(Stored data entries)
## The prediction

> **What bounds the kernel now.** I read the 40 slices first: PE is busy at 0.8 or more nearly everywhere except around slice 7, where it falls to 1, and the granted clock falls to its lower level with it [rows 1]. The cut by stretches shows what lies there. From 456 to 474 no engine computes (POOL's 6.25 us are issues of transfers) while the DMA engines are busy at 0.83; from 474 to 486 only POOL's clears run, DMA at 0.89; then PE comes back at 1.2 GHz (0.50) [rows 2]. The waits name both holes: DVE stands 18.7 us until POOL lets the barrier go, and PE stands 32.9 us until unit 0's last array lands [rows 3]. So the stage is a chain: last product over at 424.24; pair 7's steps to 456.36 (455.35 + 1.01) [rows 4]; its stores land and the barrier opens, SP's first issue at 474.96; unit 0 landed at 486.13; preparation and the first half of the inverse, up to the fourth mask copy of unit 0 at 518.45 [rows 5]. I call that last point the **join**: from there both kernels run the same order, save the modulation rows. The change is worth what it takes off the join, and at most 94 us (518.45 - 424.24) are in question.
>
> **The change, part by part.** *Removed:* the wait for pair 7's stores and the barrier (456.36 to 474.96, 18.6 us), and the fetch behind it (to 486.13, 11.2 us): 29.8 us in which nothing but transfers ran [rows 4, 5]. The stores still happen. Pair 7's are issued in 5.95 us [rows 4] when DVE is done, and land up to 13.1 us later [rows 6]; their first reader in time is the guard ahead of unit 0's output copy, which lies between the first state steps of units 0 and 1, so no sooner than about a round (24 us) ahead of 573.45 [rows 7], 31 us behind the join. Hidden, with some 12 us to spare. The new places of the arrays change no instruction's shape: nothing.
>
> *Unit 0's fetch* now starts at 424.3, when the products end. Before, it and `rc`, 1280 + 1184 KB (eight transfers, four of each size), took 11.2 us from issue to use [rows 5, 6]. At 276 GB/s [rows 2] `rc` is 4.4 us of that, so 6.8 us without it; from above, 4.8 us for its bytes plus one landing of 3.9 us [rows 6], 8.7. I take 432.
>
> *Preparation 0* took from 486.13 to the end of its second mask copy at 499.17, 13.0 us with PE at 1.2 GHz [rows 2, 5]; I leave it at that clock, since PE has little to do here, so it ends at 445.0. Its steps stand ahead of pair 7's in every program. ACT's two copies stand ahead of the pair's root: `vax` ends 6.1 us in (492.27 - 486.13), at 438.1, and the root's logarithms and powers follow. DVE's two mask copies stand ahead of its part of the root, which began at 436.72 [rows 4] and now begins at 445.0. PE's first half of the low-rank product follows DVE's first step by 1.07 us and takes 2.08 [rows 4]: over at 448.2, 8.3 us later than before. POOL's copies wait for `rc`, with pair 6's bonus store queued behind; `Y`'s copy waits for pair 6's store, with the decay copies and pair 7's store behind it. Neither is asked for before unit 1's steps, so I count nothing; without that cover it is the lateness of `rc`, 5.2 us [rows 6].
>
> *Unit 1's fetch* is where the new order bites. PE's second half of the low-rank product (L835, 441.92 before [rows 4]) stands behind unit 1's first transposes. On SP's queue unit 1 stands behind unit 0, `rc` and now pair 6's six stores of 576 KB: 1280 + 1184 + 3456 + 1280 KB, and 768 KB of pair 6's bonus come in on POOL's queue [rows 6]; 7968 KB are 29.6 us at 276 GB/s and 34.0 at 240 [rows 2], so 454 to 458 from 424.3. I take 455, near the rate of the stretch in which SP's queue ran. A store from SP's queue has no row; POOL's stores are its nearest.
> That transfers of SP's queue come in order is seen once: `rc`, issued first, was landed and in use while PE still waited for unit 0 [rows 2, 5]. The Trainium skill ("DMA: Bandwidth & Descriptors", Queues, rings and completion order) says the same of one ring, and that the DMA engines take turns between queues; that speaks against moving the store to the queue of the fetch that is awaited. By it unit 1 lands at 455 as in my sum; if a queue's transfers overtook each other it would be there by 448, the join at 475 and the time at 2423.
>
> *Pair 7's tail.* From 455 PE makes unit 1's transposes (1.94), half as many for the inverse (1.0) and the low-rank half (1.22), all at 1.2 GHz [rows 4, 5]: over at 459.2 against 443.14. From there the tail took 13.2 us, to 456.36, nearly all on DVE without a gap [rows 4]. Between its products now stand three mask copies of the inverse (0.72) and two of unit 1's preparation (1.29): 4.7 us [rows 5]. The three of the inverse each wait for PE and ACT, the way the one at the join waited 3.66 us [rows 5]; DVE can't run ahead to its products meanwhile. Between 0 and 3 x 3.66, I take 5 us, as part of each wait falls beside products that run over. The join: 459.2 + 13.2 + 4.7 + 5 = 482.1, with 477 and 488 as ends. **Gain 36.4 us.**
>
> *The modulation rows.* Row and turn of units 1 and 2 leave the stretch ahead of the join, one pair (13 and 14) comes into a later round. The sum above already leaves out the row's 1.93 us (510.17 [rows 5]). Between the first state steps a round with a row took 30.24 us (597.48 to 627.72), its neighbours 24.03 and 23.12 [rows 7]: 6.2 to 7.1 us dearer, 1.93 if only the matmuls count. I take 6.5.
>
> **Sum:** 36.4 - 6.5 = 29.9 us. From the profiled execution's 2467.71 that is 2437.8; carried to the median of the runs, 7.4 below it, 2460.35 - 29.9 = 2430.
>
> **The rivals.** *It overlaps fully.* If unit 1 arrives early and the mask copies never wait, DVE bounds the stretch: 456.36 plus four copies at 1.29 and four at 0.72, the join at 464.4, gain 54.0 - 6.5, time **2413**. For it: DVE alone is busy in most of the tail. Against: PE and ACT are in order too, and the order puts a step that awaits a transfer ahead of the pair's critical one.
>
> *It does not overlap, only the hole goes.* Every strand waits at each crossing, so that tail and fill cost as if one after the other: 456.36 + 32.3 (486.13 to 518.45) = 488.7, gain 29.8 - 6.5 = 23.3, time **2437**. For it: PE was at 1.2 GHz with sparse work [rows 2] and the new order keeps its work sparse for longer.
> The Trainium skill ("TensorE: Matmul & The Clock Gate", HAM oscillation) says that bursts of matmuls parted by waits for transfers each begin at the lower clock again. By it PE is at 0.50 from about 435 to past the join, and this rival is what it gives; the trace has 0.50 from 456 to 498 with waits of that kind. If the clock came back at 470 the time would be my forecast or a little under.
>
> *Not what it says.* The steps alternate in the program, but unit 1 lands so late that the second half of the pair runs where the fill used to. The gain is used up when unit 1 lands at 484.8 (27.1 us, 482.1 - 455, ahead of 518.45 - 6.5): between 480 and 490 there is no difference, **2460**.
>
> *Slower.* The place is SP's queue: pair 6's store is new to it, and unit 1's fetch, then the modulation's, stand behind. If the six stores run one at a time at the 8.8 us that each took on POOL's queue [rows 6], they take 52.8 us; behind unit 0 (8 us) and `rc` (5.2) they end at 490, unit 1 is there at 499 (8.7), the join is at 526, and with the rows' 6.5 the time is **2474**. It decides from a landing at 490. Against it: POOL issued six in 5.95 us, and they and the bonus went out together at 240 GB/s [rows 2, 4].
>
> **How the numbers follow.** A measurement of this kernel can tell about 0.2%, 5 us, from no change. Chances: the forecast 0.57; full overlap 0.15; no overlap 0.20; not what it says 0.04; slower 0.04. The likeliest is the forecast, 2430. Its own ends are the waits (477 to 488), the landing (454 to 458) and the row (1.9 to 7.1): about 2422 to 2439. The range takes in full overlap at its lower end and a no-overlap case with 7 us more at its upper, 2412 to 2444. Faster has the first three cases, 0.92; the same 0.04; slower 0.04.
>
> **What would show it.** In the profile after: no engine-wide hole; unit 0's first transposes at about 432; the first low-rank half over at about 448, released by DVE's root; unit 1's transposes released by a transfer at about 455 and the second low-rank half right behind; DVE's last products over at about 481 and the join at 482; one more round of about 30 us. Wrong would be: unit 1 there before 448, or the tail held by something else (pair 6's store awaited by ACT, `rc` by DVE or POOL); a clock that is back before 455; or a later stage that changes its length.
--
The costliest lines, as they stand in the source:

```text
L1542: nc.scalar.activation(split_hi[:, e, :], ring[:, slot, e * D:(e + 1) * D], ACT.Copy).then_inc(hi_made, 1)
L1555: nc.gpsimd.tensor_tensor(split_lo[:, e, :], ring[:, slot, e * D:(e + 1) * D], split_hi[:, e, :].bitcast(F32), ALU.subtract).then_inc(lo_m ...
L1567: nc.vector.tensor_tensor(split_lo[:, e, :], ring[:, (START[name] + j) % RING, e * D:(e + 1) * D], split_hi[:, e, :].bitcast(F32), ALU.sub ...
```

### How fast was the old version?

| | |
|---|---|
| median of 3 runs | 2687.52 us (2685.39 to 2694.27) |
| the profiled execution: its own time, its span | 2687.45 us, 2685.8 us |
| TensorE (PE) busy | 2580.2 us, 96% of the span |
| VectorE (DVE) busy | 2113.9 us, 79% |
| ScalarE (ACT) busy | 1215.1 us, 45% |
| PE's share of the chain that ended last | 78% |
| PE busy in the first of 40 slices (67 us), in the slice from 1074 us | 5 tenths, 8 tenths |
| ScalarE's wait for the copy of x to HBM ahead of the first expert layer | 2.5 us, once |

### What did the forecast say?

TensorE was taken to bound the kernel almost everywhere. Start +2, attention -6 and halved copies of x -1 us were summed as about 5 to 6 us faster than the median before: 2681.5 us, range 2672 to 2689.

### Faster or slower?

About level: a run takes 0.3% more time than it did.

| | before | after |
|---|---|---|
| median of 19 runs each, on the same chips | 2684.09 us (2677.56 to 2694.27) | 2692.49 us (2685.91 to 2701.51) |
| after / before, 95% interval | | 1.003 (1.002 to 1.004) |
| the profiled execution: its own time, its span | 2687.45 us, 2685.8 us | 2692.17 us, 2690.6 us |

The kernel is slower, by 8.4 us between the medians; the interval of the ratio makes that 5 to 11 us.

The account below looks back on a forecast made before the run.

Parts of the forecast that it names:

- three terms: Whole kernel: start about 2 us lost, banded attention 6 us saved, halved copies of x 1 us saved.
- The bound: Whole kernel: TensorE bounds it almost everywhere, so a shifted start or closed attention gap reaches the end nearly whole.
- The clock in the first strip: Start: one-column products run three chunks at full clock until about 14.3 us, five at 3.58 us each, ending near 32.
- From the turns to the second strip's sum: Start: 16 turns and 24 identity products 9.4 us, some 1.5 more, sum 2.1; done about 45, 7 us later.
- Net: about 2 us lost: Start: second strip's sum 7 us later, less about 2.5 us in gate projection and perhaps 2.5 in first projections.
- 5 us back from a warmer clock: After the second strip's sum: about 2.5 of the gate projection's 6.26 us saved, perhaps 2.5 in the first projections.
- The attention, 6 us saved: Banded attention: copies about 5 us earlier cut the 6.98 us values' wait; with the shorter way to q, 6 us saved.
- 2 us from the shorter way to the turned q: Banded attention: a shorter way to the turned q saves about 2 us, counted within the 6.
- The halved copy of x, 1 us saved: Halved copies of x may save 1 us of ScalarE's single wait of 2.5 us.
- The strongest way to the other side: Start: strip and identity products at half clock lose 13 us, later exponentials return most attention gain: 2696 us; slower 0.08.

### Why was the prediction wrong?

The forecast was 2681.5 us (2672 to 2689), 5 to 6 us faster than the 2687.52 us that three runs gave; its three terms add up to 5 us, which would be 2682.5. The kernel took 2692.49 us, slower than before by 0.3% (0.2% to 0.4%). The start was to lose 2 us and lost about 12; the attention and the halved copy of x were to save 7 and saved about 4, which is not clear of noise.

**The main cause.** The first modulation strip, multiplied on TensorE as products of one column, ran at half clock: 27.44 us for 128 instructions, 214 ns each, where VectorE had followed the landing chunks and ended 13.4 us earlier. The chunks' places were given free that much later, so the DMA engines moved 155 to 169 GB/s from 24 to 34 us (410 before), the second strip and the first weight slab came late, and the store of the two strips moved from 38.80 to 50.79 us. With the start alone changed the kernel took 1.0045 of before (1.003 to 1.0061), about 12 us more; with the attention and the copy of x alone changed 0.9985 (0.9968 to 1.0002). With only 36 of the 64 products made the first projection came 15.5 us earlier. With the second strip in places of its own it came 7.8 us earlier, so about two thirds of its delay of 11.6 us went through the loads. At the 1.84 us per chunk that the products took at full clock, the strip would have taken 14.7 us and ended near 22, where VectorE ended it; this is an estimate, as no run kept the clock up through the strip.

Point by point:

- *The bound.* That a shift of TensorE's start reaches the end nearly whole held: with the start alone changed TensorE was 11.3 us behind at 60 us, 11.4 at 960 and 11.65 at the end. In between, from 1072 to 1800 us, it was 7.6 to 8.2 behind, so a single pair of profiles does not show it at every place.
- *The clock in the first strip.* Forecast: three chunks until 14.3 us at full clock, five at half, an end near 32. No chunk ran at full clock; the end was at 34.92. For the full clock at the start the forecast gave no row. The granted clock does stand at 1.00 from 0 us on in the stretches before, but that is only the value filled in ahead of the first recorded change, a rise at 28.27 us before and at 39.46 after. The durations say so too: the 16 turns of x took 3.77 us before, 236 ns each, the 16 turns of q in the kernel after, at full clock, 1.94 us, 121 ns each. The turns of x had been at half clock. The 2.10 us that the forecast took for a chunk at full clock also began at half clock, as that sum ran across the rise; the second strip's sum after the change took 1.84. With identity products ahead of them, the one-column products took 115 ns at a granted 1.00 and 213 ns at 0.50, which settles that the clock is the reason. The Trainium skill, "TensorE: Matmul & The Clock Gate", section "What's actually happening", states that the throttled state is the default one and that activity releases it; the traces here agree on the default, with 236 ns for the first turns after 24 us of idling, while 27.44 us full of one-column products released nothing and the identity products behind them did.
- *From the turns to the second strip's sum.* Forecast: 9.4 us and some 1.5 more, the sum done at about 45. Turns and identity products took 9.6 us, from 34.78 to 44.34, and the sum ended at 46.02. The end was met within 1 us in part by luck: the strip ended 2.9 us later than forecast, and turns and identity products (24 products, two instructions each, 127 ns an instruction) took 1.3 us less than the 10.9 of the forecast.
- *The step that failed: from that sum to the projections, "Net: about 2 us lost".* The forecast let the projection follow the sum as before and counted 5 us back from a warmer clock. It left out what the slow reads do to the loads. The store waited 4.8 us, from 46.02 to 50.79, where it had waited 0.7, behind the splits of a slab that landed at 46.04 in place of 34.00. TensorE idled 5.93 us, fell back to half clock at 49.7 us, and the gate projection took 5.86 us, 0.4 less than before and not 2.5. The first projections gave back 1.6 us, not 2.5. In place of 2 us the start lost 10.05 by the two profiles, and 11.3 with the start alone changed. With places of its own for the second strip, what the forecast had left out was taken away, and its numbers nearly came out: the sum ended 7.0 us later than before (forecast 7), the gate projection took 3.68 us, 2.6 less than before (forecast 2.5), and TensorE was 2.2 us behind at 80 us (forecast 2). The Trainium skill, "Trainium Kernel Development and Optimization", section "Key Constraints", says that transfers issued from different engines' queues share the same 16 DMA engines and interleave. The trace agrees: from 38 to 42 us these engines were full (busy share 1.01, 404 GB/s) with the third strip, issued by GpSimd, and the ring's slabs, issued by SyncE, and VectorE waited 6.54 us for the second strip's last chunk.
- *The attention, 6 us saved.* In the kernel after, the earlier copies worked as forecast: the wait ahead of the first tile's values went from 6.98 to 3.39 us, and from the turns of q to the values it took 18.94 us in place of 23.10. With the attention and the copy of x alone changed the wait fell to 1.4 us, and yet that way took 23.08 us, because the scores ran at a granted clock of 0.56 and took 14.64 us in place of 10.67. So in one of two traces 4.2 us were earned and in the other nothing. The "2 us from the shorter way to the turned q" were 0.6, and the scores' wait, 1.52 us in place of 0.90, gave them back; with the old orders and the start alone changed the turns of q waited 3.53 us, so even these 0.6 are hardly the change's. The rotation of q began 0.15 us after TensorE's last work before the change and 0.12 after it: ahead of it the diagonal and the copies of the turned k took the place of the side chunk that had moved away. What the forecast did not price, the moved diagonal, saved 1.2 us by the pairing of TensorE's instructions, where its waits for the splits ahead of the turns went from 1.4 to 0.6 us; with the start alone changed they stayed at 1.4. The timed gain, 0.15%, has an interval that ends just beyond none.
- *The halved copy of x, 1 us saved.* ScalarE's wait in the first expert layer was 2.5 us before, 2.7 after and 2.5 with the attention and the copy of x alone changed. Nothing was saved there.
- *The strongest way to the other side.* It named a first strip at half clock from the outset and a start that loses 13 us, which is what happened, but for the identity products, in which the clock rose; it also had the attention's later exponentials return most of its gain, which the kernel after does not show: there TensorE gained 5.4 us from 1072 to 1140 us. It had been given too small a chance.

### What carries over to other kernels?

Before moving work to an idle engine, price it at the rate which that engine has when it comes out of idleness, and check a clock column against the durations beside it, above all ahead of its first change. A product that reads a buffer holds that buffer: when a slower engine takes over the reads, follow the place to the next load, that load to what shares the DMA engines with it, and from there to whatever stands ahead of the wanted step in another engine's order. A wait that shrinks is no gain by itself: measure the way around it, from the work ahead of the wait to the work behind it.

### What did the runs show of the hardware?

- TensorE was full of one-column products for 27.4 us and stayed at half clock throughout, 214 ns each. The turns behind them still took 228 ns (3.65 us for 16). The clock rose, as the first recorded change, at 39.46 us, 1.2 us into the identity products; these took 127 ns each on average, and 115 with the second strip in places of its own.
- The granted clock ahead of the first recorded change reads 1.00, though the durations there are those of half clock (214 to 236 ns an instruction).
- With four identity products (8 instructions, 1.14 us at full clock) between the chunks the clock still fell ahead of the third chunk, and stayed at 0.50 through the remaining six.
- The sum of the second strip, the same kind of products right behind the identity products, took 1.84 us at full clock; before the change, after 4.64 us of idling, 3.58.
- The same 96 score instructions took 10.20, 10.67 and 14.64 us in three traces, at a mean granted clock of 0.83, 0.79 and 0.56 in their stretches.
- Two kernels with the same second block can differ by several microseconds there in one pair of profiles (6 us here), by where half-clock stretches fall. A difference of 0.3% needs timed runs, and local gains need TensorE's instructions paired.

* _REQUIRED WORK_:
Going through the entries above, show each line that contains "span".

* _WRITTEN SOLUTION_:
| the profiled execution: its own time, its span | 2687.45 us, 2685.8 us |
| TensorE (PE) busy | 2580.2 us, 96% of the span |
| the profiled execution: its own time, its span | 2687.45 us, 2685.8 us | 2692.17 us, 2690.6 us |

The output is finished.